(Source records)
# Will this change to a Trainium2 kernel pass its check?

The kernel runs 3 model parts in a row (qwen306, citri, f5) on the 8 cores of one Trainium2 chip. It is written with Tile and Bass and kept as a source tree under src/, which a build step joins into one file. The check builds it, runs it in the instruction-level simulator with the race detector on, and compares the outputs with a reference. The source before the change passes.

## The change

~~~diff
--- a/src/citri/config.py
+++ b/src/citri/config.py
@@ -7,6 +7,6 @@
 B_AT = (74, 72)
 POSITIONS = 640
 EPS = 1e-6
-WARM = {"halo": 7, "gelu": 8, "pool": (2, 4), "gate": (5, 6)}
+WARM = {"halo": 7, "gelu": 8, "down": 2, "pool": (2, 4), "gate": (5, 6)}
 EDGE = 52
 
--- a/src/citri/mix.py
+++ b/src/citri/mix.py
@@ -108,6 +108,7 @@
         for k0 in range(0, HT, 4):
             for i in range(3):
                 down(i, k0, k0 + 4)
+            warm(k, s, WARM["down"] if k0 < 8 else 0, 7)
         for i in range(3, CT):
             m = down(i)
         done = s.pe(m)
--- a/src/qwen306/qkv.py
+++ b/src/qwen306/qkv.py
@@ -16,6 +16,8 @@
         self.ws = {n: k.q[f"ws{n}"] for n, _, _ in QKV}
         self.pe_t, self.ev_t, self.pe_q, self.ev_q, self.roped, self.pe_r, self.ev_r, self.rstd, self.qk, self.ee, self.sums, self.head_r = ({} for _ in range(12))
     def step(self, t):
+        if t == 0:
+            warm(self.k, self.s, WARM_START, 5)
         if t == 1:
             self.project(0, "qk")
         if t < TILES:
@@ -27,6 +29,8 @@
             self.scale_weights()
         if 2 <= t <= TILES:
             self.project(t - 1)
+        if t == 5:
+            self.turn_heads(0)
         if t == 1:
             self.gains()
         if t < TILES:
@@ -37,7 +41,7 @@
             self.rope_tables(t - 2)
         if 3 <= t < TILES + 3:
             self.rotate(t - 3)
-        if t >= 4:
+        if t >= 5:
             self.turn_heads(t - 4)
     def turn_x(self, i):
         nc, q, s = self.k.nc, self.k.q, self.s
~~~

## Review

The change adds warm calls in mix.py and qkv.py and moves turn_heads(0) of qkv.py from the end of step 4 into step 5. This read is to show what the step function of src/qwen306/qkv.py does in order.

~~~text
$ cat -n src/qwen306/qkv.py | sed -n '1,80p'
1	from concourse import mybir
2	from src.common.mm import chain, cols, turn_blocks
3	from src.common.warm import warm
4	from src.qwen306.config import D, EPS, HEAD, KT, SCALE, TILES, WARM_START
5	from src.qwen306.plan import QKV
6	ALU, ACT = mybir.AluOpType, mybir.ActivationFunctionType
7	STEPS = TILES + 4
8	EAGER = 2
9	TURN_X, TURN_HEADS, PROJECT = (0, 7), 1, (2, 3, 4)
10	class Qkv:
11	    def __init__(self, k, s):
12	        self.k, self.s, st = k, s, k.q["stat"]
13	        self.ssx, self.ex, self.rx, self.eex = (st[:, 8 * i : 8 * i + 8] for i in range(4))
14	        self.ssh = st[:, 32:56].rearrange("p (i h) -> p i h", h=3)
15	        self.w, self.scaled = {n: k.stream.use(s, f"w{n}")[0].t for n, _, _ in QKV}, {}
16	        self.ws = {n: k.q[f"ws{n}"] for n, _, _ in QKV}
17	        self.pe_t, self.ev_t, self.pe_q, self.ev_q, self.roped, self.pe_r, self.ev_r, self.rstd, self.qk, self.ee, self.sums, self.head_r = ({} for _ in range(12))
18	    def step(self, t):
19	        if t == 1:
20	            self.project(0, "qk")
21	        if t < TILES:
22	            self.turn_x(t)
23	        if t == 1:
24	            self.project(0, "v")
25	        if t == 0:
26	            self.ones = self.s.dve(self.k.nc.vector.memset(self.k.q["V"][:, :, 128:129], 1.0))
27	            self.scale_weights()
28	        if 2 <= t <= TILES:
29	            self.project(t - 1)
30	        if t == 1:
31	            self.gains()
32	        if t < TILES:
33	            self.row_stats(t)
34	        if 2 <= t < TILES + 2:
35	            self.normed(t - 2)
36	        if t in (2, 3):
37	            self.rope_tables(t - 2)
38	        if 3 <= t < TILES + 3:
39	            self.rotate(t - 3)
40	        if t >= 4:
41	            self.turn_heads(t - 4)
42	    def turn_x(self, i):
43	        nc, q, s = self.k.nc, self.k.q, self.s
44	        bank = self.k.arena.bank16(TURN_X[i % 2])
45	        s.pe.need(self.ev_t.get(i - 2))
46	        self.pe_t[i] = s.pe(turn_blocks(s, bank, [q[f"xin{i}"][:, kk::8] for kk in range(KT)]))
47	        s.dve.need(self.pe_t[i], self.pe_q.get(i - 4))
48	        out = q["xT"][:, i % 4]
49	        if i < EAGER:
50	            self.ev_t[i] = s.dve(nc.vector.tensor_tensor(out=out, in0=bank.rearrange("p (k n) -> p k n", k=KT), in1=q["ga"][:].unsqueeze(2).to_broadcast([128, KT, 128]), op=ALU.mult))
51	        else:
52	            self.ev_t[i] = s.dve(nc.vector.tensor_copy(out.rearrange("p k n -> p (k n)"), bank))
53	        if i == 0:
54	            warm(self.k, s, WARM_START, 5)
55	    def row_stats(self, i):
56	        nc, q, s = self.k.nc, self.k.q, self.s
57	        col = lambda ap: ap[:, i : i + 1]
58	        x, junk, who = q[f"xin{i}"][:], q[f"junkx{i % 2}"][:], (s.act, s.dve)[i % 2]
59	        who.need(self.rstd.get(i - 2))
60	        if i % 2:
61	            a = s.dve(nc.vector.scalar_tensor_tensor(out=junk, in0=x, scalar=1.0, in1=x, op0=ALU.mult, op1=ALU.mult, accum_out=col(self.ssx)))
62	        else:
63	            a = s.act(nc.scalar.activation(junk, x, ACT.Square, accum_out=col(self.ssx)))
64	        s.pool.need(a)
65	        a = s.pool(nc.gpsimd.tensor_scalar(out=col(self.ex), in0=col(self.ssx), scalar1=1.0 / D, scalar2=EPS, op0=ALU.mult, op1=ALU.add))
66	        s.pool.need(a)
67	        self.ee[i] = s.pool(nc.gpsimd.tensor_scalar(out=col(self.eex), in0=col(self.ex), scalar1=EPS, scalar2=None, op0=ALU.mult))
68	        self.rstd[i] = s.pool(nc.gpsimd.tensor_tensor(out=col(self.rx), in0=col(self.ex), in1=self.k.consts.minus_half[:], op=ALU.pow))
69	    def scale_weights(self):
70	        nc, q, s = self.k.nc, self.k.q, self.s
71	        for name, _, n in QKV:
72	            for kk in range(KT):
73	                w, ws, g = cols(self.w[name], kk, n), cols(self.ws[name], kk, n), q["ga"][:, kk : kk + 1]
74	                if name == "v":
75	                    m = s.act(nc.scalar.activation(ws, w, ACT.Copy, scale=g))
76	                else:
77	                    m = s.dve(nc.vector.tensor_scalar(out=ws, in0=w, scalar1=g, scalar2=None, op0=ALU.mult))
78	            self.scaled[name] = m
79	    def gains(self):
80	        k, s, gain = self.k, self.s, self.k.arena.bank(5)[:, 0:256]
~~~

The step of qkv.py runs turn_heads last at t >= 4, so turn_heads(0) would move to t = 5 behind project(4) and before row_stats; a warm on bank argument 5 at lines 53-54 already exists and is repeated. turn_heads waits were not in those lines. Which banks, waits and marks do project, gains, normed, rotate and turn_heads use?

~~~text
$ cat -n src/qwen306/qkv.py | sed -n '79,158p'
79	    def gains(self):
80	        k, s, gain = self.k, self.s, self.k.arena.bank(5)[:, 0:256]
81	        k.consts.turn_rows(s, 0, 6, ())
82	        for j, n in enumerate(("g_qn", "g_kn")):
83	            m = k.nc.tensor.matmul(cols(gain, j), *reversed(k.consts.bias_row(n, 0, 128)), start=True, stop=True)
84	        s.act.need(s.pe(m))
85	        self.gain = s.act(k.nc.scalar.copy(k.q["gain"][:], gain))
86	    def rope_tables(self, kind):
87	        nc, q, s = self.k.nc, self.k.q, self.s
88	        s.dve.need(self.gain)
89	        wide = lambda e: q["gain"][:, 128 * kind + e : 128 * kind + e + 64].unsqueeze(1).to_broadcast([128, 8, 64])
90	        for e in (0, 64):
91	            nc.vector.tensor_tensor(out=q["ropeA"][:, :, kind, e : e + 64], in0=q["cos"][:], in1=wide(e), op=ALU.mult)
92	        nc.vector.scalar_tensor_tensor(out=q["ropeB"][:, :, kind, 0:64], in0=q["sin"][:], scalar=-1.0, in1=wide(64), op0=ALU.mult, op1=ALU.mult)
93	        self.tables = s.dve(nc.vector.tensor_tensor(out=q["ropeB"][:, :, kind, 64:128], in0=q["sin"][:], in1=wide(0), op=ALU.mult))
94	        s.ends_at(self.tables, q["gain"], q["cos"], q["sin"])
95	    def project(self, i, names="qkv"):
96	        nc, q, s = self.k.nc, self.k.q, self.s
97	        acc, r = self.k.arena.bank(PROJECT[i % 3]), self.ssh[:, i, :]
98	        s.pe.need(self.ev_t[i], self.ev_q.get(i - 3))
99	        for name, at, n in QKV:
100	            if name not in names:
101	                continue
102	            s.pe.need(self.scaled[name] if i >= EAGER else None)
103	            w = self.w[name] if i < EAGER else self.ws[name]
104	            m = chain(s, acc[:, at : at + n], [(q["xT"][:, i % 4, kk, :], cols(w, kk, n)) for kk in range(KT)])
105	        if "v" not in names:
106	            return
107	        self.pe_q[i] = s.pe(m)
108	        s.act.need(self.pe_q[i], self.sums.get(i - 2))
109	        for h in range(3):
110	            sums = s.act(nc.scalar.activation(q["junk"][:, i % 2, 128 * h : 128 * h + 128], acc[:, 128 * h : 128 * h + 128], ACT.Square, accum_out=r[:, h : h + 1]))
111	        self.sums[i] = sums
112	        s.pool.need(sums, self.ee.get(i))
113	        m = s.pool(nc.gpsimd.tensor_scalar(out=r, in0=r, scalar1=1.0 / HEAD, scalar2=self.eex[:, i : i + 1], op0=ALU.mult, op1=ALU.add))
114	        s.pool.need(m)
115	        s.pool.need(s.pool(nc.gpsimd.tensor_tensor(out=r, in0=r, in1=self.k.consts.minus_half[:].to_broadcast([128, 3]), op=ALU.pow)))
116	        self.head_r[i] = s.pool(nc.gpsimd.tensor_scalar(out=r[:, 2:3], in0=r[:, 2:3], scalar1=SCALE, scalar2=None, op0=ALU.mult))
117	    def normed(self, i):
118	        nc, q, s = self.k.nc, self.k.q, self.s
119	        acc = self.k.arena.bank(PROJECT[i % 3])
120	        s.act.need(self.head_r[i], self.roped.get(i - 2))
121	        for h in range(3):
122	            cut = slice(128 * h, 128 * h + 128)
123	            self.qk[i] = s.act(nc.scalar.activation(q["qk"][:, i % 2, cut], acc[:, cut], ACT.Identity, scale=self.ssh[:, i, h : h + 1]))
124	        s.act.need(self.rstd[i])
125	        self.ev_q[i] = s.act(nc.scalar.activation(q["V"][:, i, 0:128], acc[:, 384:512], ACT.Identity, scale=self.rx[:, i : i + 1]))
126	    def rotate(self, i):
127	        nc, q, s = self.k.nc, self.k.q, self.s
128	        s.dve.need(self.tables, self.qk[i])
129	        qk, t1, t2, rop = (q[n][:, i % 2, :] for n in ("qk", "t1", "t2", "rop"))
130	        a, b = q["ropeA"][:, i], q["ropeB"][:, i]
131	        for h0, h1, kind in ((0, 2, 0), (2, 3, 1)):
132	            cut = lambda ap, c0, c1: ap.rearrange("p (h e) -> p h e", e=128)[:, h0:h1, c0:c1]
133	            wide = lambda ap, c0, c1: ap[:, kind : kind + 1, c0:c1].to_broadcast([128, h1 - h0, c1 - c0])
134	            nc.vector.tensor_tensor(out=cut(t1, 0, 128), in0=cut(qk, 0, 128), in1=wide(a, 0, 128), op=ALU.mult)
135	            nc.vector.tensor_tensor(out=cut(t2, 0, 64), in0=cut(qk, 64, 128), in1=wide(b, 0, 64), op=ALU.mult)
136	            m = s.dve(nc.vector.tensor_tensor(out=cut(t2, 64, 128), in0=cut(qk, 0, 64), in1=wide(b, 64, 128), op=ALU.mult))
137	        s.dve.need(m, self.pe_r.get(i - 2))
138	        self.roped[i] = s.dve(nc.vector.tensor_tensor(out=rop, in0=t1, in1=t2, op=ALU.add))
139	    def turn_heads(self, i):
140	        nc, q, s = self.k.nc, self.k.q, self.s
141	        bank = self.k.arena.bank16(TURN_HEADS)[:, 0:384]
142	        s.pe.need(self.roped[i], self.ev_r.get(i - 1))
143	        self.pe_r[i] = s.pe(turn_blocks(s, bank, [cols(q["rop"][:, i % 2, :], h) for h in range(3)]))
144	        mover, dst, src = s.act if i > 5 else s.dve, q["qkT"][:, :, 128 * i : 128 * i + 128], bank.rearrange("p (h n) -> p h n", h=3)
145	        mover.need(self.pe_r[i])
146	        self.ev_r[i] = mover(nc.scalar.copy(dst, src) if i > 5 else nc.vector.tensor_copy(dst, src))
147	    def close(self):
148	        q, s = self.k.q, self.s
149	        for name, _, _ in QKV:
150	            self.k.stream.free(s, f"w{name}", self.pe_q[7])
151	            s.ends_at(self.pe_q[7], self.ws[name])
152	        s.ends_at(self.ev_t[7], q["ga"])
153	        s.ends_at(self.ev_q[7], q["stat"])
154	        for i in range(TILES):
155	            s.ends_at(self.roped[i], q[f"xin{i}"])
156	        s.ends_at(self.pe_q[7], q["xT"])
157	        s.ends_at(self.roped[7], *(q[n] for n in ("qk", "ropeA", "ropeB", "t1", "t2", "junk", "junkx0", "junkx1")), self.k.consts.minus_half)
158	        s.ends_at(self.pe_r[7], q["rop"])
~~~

__Directions__
Among the entries above, which lines include "names"? List them all.

__Exercise result__
95	    def project(self, i, names="qkv"):
100	            if name not in names:
105	        if "v" not in names:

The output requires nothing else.